If a line in the data below contains "Verdict", copy it.
[Start of Attachment]
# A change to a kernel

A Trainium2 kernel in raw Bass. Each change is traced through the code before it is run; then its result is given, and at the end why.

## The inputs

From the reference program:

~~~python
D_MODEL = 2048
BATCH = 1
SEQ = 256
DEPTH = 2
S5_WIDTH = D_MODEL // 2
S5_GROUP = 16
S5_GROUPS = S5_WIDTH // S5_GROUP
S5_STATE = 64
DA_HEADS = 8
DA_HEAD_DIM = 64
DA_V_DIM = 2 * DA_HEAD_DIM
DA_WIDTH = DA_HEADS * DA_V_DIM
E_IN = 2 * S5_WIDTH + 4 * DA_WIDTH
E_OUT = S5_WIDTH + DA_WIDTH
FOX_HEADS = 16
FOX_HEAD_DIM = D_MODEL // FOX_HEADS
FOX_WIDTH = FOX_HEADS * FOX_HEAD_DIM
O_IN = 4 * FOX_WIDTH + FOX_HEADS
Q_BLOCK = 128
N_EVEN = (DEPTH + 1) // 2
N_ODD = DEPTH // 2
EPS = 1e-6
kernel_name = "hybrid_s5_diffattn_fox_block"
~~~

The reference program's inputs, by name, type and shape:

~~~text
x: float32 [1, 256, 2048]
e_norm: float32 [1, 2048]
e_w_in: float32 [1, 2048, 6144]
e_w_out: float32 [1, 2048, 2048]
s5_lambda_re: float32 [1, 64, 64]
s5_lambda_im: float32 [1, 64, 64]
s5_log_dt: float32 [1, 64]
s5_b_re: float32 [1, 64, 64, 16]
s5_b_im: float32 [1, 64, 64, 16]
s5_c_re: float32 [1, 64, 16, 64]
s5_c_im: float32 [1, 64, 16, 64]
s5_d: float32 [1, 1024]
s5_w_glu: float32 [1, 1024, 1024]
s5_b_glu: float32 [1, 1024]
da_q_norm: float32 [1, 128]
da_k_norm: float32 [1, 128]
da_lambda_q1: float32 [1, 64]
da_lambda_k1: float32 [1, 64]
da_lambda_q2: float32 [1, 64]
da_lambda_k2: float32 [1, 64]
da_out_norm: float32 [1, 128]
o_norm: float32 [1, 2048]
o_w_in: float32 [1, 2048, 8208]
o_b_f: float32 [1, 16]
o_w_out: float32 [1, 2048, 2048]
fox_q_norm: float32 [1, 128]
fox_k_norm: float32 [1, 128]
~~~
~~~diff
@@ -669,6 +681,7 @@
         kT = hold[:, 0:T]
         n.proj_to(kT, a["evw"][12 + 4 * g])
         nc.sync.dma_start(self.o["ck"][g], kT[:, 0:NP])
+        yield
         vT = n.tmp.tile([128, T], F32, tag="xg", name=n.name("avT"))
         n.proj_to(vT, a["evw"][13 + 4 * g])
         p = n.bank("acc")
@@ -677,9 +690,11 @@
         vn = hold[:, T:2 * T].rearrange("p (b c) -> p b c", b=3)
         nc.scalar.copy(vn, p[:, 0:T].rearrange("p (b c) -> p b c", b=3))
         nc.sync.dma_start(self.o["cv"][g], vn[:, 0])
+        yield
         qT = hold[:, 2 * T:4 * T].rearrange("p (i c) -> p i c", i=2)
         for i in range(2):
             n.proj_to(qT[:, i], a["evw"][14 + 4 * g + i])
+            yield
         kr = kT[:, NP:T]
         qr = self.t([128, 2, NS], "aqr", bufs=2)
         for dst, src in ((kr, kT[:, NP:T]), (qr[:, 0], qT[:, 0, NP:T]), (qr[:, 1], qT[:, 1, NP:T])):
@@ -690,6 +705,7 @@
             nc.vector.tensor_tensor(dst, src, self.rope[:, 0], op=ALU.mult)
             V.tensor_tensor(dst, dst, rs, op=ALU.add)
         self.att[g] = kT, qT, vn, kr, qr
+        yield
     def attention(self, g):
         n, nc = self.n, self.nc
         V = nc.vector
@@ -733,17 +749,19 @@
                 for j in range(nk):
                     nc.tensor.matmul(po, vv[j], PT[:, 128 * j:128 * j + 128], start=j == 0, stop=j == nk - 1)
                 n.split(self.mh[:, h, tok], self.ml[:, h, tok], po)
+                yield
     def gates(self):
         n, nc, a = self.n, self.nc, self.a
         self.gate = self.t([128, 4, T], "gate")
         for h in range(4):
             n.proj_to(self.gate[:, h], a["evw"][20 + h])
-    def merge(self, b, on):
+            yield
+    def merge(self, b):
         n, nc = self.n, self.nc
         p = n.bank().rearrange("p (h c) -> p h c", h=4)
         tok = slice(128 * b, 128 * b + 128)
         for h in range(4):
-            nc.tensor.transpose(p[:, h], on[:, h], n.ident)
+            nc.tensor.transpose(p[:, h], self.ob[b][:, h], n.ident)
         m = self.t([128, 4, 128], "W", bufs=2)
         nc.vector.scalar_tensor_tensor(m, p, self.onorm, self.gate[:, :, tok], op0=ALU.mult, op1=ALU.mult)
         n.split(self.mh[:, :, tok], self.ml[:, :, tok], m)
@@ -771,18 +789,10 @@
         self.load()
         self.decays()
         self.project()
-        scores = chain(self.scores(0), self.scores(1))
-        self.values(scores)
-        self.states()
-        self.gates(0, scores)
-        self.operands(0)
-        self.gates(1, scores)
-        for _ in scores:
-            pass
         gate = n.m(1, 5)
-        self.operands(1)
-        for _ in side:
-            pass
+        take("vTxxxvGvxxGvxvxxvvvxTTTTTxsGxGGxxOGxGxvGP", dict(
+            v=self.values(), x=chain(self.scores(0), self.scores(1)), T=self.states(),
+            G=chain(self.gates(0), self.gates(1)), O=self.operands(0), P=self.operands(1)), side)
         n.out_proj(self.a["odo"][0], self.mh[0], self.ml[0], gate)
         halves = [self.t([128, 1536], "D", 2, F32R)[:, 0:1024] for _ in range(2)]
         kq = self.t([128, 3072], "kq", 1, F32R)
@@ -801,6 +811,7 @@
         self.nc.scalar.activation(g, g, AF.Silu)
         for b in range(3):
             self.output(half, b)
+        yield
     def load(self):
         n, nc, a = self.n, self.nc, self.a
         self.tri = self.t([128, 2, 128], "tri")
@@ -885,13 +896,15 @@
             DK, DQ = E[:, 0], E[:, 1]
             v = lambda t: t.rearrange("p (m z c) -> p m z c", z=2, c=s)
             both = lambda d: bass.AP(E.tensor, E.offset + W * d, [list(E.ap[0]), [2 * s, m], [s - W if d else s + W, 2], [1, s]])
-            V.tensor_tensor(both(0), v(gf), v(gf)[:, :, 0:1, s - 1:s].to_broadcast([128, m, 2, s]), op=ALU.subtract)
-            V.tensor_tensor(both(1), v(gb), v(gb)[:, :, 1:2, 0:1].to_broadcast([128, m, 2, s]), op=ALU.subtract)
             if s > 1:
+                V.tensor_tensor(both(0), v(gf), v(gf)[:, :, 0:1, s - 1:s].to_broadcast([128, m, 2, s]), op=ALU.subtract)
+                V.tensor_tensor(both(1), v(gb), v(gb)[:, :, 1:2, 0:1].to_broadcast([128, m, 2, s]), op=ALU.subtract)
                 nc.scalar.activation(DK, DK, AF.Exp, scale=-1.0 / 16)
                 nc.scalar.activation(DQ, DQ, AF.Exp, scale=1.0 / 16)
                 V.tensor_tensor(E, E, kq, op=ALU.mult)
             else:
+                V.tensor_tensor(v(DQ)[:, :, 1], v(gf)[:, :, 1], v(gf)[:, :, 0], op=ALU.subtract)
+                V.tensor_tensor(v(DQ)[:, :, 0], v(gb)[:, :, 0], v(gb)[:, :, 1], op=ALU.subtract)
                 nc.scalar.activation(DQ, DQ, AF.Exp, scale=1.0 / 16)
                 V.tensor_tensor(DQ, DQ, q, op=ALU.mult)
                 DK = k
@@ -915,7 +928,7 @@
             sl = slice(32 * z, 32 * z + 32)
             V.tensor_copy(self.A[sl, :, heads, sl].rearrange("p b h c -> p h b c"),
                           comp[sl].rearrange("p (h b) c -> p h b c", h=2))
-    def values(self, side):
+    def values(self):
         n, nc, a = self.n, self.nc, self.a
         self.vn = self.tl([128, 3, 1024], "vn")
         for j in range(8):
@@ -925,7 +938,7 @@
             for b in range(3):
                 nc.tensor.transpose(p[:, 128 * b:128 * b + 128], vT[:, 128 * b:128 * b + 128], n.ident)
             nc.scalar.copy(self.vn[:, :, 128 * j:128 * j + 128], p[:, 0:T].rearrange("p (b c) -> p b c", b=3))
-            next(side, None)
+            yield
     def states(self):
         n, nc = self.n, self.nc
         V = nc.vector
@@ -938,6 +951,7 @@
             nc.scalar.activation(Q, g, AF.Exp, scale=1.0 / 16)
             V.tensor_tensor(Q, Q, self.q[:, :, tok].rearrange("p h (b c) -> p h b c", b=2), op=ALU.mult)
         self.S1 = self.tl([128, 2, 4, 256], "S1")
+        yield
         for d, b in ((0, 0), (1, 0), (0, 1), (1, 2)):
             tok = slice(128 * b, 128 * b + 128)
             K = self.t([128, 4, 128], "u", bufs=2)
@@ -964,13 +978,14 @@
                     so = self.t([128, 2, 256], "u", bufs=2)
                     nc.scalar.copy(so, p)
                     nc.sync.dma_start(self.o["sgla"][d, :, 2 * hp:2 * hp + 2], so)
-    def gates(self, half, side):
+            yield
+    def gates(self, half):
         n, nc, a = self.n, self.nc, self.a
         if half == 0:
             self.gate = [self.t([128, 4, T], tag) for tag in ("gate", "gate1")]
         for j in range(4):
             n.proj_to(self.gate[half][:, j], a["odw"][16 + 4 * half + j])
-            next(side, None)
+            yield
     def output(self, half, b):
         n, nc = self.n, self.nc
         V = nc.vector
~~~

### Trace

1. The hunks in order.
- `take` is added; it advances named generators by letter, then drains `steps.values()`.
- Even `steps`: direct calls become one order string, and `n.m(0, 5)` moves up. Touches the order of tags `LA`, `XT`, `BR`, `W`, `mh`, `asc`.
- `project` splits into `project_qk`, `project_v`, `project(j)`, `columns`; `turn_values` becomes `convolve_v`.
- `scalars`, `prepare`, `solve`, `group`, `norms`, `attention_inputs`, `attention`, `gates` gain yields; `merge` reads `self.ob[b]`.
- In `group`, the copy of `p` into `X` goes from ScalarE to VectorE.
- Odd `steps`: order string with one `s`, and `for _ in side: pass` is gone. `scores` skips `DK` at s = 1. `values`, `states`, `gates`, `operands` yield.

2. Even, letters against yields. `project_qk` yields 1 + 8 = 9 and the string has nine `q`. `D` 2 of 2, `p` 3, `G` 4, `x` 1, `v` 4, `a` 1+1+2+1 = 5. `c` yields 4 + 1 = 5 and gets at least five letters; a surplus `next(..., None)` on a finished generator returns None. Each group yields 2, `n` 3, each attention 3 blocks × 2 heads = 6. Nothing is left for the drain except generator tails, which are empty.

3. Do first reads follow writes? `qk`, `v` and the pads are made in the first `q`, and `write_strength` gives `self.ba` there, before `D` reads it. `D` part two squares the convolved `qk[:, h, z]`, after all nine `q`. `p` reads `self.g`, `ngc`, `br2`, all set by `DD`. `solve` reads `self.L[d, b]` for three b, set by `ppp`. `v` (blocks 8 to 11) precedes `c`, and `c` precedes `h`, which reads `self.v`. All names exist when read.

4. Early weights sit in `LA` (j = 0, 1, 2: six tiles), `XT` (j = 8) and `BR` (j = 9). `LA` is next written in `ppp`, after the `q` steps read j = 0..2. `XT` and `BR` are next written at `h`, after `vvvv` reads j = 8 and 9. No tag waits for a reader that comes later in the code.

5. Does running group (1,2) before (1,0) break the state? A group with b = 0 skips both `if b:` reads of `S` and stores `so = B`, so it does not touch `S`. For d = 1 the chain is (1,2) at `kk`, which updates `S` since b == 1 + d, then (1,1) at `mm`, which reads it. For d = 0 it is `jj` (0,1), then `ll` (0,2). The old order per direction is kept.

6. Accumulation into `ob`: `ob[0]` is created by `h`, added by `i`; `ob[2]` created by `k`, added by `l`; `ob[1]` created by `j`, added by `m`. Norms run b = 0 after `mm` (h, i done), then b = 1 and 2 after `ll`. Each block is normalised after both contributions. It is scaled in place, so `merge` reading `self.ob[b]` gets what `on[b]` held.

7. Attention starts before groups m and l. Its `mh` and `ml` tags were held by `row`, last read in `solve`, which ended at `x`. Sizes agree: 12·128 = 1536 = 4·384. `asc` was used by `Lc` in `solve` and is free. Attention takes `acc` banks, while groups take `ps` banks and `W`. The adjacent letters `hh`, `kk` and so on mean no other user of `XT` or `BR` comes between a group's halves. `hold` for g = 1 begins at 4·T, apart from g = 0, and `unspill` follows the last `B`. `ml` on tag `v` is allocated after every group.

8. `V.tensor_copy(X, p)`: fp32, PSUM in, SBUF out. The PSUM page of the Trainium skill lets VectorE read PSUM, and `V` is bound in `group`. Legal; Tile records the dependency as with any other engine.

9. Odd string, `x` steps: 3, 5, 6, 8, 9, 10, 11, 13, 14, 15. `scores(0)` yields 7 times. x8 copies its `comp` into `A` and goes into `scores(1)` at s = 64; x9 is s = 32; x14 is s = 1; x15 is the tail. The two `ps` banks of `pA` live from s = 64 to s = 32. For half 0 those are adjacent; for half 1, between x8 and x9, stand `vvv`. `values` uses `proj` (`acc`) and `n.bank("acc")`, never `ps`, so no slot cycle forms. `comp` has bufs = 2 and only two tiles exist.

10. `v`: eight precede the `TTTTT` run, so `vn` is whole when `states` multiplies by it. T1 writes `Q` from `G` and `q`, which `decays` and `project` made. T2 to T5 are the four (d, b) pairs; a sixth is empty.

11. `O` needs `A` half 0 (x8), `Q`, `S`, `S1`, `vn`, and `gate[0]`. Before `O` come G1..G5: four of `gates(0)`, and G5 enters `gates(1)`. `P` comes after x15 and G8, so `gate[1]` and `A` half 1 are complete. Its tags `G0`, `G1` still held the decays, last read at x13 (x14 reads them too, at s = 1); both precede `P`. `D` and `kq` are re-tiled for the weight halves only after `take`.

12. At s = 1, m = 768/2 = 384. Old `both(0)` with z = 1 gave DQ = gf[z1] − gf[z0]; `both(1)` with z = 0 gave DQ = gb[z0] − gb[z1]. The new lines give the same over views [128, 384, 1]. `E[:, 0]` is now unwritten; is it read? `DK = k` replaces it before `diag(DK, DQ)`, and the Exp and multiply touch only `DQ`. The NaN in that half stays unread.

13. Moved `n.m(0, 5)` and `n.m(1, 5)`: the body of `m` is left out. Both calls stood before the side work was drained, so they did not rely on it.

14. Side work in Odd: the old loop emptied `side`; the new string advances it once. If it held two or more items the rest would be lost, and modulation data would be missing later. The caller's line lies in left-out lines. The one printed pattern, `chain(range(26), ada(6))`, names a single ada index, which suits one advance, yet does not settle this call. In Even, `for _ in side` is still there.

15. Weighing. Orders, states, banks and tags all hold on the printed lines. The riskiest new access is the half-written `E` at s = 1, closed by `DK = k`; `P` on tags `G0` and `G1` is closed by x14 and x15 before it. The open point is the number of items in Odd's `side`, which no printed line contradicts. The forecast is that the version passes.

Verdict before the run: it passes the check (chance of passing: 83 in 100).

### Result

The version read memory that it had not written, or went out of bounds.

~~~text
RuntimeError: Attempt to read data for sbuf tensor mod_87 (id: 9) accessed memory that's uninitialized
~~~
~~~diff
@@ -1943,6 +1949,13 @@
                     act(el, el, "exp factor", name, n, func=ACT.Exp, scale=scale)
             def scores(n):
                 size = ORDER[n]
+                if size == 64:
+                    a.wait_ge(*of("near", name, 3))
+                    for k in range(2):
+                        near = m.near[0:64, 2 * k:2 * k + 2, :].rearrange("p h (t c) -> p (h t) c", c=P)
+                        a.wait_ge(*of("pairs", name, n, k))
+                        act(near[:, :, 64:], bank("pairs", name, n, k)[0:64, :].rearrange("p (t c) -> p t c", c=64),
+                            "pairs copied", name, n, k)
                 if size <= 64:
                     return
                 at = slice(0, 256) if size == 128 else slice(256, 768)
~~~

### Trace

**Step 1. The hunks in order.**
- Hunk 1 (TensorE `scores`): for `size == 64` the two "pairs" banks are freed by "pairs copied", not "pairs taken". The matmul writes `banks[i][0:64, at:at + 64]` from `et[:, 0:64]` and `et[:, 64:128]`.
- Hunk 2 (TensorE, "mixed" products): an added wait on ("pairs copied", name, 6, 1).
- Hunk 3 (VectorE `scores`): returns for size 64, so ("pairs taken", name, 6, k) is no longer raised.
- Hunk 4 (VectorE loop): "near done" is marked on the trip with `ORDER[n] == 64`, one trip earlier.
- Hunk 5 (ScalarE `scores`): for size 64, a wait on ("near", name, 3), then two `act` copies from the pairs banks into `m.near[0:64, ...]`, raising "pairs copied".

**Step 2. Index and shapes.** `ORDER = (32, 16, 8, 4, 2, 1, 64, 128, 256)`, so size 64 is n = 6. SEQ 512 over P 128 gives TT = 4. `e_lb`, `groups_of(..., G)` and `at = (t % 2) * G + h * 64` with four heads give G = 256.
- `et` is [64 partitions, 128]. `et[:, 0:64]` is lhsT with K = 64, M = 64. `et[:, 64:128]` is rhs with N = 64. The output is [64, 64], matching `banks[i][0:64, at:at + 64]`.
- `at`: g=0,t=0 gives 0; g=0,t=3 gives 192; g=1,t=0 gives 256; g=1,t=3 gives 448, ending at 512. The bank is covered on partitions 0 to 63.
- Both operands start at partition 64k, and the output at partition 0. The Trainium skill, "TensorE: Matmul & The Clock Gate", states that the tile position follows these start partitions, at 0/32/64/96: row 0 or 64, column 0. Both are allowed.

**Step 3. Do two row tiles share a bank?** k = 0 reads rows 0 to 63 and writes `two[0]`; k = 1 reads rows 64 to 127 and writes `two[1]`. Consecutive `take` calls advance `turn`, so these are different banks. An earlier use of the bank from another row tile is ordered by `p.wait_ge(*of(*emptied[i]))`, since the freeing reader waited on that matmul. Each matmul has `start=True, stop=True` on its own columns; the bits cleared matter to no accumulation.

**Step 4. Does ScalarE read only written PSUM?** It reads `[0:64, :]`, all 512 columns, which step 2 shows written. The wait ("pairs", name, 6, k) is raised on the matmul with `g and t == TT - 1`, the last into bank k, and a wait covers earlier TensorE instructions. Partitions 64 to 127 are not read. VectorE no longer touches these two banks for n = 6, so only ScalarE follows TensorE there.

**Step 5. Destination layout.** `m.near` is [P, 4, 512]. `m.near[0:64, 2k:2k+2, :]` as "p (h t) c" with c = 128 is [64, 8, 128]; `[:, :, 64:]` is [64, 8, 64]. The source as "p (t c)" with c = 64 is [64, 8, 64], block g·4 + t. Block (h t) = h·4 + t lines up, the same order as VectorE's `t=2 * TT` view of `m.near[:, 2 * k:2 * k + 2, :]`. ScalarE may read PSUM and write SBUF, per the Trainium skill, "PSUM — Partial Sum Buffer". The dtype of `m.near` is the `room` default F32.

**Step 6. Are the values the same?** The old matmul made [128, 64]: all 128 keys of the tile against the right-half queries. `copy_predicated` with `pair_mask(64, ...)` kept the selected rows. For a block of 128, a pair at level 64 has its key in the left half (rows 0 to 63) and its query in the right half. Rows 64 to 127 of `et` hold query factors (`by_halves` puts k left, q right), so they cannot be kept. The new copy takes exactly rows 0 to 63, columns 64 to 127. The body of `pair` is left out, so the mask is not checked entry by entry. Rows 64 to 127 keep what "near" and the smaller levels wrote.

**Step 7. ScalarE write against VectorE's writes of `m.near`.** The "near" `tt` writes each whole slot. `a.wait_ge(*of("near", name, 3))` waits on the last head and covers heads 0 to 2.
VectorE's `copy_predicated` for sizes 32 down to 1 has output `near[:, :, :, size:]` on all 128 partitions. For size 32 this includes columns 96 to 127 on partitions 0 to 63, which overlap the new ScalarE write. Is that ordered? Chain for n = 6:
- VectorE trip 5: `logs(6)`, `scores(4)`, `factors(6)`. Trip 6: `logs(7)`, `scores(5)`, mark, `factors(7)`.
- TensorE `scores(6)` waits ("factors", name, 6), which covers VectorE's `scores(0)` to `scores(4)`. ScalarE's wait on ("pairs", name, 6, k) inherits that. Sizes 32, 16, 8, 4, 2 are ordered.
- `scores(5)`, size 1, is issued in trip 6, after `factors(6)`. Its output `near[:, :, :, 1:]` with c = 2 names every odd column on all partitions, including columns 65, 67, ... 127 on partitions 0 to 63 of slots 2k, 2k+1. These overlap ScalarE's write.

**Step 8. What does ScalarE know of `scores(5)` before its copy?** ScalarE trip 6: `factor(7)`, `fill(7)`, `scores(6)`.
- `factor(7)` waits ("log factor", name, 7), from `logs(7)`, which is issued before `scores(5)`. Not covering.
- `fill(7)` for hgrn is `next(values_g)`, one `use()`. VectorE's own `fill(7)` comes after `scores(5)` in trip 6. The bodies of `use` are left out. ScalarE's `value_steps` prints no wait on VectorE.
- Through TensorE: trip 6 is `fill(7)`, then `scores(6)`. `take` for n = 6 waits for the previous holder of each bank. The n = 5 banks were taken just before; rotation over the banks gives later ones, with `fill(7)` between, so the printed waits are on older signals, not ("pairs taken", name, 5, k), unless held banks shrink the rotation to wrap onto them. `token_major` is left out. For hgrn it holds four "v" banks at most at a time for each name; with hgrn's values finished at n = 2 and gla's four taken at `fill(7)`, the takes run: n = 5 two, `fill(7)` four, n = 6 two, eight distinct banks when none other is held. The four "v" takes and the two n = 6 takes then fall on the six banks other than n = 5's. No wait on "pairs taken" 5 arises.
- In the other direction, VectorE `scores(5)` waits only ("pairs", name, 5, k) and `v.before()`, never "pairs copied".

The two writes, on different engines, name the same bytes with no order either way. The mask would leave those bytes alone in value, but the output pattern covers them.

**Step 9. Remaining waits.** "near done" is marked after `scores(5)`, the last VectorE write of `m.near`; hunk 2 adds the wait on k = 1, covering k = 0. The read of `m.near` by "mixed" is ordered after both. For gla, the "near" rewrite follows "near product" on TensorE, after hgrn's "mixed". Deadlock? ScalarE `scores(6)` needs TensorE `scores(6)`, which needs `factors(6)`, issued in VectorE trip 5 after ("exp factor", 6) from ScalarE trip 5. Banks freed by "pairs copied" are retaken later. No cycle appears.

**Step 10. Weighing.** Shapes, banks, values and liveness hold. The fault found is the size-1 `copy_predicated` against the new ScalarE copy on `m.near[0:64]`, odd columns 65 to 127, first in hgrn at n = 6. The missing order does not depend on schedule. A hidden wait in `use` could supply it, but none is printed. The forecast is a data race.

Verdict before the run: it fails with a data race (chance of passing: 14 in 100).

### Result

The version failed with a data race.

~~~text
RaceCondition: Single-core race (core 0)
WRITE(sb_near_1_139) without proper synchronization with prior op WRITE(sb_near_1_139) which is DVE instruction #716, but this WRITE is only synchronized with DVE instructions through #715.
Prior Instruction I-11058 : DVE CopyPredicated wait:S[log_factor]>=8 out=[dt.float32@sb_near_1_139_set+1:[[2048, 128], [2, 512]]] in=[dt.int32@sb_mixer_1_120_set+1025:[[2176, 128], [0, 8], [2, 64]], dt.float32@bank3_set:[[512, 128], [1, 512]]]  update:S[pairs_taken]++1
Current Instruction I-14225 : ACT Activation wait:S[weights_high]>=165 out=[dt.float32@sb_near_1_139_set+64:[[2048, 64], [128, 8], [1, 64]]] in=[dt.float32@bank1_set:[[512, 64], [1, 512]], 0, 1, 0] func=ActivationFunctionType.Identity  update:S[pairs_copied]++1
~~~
[End of Attachment]
Written answer:
Verdict before the run: it passes the check (chance of passing: 83 in 100).
Verdict before the run: it fails with a data race (chance of passing: 14 in 100).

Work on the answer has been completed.